━━━ DATA FOR PROCESSING ━━━
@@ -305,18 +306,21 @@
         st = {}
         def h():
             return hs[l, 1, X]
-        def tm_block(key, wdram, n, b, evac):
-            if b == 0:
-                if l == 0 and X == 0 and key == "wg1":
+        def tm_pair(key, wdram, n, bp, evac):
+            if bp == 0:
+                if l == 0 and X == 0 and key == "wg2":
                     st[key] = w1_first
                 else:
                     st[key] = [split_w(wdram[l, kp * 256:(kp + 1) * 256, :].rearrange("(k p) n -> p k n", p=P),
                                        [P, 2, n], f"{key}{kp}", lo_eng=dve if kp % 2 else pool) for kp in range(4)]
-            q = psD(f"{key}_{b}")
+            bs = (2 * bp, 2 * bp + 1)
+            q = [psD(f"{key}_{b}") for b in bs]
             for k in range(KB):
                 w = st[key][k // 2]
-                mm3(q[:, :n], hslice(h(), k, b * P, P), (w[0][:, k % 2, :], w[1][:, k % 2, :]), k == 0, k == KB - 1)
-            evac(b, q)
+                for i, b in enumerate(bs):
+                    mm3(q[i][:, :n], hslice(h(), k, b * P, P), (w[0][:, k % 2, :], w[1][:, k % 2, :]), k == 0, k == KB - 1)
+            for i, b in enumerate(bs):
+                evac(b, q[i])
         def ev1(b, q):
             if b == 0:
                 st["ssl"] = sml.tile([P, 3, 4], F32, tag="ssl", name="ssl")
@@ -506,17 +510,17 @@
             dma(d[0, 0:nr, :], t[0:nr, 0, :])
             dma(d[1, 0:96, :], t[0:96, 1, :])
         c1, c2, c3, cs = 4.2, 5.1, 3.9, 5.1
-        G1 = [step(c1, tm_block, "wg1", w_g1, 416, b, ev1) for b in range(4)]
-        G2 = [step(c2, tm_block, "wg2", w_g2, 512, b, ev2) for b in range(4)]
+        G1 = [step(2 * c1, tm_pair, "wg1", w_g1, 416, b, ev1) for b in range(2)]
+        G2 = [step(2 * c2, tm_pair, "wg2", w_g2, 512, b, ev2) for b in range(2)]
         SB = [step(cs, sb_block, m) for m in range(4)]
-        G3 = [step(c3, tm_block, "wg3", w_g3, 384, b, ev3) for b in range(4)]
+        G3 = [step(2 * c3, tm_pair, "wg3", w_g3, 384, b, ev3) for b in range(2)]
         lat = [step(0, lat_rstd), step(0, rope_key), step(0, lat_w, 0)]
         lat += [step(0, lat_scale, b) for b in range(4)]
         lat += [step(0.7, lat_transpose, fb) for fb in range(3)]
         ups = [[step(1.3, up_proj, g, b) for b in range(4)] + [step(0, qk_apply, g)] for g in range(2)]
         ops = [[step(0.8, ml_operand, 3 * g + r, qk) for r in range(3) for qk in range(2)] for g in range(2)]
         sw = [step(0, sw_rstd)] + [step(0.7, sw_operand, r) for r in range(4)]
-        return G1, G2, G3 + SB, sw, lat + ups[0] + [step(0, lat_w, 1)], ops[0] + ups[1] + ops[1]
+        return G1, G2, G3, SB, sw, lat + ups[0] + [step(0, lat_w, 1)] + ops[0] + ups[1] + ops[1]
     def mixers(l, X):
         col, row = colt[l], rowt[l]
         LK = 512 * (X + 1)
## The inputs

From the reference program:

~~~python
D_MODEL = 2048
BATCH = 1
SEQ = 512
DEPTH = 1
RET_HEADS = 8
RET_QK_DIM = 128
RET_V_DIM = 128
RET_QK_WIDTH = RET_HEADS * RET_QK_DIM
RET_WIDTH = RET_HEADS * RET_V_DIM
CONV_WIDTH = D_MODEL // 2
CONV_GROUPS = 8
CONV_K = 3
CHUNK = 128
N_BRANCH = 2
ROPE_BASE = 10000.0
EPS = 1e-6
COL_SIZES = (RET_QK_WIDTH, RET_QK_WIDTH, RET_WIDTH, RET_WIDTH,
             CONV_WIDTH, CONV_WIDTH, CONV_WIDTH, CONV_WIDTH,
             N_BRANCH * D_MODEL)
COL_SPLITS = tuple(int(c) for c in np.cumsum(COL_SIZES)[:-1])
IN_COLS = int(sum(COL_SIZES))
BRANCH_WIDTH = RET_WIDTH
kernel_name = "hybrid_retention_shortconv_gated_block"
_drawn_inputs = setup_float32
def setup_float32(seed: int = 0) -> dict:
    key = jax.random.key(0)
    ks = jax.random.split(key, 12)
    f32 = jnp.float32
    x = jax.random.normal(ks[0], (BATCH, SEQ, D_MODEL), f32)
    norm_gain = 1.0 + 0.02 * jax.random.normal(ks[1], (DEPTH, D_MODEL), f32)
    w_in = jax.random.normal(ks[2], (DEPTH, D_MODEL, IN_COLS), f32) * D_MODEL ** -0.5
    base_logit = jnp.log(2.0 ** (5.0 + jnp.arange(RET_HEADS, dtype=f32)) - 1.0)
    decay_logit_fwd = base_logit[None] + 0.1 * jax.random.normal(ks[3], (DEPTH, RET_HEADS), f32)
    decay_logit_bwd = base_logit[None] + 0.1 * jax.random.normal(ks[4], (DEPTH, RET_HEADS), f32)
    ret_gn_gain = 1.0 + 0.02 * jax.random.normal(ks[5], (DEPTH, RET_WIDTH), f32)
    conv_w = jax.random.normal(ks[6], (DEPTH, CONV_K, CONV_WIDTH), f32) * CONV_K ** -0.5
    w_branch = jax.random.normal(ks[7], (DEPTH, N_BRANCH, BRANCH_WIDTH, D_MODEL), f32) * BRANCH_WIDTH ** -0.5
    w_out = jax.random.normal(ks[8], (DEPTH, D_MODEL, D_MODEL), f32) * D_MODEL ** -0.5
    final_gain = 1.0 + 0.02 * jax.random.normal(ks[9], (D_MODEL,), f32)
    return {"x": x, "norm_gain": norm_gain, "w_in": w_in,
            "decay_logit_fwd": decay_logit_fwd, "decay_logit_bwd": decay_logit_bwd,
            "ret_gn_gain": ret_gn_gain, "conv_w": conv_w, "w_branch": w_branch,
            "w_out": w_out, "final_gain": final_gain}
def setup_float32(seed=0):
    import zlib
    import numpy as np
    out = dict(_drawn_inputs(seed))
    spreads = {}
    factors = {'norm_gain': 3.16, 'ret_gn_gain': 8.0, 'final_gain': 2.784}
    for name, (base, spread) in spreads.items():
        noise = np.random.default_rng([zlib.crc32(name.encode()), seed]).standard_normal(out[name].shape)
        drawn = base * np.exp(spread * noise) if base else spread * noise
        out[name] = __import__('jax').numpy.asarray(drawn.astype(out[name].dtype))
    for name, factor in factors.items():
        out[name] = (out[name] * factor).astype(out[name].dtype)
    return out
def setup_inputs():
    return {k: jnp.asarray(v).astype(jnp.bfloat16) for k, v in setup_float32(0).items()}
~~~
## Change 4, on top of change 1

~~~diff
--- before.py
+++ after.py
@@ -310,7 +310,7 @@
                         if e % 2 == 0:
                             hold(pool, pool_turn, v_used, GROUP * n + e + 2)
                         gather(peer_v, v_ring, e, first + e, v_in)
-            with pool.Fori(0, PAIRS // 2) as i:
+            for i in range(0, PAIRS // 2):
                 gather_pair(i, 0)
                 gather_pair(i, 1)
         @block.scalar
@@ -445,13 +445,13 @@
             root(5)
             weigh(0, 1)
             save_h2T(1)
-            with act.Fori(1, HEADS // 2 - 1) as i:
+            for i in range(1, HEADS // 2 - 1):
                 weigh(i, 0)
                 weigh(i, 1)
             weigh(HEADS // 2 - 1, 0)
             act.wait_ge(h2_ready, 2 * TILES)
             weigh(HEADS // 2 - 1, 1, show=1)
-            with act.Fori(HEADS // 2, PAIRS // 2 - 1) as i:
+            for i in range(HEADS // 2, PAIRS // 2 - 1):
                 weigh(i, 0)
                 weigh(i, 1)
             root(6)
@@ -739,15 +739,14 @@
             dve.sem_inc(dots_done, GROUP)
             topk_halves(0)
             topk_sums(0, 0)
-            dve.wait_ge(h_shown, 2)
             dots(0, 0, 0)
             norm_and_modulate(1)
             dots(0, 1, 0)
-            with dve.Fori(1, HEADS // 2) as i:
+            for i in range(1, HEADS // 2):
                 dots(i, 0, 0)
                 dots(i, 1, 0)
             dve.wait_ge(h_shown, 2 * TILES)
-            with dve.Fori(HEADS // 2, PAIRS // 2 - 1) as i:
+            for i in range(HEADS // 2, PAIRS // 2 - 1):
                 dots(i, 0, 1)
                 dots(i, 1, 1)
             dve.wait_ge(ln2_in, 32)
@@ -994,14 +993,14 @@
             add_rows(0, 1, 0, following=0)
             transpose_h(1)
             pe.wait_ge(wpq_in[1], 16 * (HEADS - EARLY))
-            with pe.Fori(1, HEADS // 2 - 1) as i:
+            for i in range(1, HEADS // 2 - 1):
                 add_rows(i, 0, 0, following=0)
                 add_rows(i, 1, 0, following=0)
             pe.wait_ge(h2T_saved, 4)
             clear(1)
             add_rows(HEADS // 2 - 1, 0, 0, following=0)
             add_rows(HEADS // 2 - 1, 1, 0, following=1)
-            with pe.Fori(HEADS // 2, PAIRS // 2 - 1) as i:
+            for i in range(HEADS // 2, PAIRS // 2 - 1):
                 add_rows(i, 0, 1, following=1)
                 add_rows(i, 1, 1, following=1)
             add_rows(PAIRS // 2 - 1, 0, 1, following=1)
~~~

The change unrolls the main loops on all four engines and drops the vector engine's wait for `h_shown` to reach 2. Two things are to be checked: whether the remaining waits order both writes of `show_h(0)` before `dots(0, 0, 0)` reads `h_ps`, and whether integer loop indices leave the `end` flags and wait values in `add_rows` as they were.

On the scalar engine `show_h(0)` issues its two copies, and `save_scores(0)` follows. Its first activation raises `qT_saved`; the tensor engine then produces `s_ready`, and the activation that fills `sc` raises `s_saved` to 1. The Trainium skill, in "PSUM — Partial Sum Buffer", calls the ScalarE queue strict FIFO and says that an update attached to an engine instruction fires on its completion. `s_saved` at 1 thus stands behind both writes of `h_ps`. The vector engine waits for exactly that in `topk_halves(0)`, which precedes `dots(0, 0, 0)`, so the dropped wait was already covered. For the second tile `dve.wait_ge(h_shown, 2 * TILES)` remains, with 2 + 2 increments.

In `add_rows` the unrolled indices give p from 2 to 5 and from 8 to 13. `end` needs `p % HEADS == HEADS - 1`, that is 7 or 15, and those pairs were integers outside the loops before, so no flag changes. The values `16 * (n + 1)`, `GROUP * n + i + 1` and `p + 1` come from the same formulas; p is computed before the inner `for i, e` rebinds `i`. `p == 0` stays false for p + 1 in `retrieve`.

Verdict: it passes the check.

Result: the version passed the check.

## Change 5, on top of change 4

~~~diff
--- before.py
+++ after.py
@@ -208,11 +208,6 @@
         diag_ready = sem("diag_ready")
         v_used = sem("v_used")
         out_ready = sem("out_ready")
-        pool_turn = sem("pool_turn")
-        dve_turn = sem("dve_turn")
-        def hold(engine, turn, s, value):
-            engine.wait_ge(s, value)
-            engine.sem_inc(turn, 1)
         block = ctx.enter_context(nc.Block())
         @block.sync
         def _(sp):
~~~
━━━
> **PROMPT**
Extract every line above that contains the word "hslice".

> **SOLUTION FOR THIS TASK**
-                mm3(q[:, :n], hslice(h(), k, b * P, P), (w[0][:, k % 2, :], w[1][:, k % 2, :]), k == 0, k == KB - 1)
+                    mm3(q[i][:, :n], hslice(h(), k, b * P, P), (w[0][:, k % 2, :], w[1][:, k % 2, :]), k == 0, k == KB - 1)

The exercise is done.